[Saved entries]

* * * * * * *

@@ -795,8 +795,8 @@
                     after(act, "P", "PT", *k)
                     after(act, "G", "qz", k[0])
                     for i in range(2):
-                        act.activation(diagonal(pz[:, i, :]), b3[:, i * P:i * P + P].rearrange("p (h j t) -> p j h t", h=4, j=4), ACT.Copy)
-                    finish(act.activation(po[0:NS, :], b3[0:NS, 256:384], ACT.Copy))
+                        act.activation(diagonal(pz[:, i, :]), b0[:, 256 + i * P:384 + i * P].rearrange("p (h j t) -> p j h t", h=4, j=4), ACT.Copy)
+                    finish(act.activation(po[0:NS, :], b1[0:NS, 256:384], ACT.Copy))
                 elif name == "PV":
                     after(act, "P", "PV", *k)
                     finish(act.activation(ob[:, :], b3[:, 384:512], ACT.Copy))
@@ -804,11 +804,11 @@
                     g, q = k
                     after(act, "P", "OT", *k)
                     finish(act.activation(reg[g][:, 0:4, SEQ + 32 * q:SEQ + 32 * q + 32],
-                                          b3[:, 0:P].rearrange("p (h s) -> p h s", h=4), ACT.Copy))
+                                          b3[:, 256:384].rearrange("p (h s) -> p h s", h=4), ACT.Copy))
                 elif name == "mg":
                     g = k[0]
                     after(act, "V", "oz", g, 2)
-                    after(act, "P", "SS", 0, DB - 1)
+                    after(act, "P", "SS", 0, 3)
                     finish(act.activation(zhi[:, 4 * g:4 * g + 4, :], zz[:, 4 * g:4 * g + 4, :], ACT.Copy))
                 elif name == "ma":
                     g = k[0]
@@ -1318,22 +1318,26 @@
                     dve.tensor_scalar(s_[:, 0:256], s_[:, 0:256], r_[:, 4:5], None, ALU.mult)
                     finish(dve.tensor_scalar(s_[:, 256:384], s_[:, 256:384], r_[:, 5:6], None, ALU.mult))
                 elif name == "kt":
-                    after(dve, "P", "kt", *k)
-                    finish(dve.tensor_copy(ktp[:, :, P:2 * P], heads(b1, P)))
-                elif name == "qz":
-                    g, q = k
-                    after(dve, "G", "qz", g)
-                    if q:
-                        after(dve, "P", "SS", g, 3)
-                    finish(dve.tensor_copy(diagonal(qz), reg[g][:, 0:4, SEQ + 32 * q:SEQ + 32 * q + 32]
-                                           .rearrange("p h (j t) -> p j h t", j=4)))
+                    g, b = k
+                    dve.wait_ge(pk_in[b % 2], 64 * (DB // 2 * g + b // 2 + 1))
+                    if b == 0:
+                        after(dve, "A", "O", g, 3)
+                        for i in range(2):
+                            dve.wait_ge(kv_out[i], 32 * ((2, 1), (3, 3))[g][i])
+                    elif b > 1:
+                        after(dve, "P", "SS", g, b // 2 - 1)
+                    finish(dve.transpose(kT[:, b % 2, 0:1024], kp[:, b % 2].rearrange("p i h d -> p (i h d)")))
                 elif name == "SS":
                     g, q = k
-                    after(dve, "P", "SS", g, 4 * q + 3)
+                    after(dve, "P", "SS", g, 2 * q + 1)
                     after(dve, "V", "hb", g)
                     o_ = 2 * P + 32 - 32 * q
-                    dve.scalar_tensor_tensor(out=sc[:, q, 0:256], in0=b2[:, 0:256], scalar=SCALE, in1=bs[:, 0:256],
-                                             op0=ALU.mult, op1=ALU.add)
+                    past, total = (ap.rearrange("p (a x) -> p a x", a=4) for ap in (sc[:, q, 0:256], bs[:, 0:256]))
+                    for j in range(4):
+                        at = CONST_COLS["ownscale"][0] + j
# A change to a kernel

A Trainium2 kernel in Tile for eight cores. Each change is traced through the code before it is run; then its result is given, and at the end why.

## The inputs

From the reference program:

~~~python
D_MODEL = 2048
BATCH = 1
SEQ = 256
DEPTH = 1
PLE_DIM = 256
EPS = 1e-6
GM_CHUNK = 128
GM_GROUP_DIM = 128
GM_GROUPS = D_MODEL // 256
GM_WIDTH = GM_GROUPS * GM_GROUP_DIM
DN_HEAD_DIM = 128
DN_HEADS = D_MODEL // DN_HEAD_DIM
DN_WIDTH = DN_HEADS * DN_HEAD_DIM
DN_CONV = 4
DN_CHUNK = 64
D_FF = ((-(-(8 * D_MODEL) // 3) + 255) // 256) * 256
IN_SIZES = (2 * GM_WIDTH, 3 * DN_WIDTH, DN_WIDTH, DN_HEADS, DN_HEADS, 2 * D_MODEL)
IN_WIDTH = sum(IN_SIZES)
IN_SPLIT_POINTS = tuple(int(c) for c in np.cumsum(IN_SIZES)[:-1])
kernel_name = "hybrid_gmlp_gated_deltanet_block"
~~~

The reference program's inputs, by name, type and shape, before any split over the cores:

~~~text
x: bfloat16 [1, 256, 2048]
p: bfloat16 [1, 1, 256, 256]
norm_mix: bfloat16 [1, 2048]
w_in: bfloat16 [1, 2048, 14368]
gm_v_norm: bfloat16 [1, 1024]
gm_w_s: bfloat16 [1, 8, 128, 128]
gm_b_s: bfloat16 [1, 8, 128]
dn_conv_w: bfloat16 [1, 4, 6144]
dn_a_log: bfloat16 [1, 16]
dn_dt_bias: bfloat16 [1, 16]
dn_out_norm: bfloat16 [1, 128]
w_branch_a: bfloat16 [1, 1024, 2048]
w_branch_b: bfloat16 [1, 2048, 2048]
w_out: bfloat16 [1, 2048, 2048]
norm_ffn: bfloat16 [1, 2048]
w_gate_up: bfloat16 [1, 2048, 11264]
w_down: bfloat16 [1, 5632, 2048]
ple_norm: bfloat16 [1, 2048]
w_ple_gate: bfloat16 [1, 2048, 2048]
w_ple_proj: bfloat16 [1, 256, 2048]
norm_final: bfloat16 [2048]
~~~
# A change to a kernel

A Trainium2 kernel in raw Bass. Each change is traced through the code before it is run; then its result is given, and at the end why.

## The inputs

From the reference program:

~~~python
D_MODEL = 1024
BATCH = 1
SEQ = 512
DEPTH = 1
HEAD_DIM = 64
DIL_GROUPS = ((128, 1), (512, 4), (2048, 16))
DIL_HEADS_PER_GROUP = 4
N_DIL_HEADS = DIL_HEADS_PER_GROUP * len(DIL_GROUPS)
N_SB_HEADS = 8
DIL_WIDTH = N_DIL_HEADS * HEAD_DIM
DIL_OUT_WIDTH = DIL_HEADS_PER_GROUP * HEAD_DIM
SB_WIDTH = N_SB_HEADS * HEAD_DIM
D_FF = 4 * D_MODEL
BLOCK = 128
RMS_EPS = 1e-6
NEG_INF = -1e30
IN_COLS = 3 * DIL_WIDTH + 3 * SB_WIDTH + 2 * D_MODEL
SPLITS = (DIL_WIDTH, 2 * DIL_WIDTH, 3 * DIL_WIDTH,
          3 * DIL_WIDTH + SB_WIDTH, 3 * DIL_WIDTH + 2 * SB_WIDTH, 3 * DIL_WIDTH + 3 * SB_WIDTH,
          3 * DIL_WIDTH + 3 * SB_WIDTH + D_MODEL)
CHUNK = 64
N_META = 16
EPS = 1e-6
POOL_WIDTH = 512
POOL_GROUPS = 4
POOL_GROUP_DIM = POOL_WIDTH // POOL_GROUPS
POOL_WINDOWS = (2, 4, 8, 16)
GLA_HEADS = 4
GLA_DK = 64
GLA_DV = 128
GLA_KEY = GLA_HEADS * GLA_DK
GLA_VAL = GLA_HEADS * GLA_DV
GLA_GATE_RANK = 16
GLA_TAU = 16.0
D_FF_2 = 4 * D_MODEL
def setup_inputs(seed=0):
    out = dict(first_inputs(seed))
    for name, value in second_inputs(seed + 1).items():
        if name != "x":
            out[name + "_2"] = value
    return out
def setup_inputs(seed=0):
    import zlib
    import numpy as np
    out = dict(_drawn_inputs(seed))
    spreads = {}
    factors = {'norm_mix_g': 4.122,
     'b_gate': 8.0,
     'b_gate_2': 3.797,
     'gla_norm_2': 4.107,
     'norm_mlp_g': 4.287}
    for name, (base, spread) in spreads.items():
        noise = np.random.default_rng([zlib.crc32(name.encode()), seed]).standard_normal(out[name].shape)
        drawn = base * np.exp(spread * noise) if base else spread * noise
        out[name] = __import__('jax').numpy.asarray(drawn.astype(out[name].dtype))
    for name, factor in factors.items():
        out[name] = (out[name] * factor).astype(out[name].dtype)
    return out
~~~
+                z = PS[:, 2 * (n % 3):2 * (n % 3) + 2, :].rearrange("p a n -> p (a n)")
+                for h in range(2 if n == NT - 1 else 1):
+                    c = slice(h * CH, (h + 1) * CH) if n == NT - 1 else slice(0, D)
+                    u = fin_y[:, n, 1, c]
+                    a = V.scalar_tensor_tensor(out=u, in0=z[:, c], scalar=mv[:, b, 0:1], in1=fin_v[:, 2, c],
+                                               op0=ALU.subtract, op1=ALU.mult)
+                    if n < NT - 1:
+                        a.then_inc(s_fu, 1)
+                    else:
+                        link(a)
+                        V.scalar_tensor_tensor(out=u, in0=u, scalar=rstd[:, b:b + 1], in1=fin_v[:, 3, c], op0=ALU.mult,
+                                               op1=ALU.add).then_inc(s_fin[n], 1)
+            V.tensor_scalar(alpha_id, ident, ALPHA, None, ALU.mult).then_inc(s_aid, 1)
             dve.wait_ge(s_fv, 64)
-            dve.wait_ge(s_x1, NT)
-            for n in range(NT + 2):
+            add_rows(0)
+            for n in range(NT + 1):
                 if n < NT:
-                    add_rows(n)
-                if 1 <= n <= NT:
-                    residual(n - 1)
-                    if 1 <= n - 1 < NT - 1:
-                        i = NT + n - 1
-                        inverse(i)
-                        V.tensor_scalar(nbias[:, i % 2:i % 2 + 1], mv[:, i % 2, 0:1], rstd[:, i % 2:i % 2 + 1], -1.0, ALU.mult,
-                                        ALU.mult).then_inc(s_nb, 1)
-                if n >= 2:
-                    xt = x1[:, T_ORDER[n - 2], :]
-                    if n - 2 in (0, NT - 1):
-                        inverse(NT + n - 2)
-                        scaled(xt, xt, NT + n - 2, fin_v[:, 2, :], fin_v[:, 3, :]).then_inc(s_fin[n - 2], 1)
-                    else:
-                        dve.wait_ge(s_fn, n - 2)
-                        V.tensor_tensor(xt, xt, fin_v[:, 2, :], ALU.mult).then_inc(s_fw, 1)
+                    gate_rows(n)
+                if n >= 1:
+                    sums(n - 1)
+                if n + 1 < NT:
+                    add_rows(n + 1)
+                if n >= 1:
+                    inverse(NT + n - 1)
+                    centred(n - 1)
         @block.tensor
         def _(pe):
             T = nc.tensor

* * * * * * *

◆ Assignment ◆
Among the entries above, determine how many lines contain "astype", then output only that number.

◆ Response area ◆
2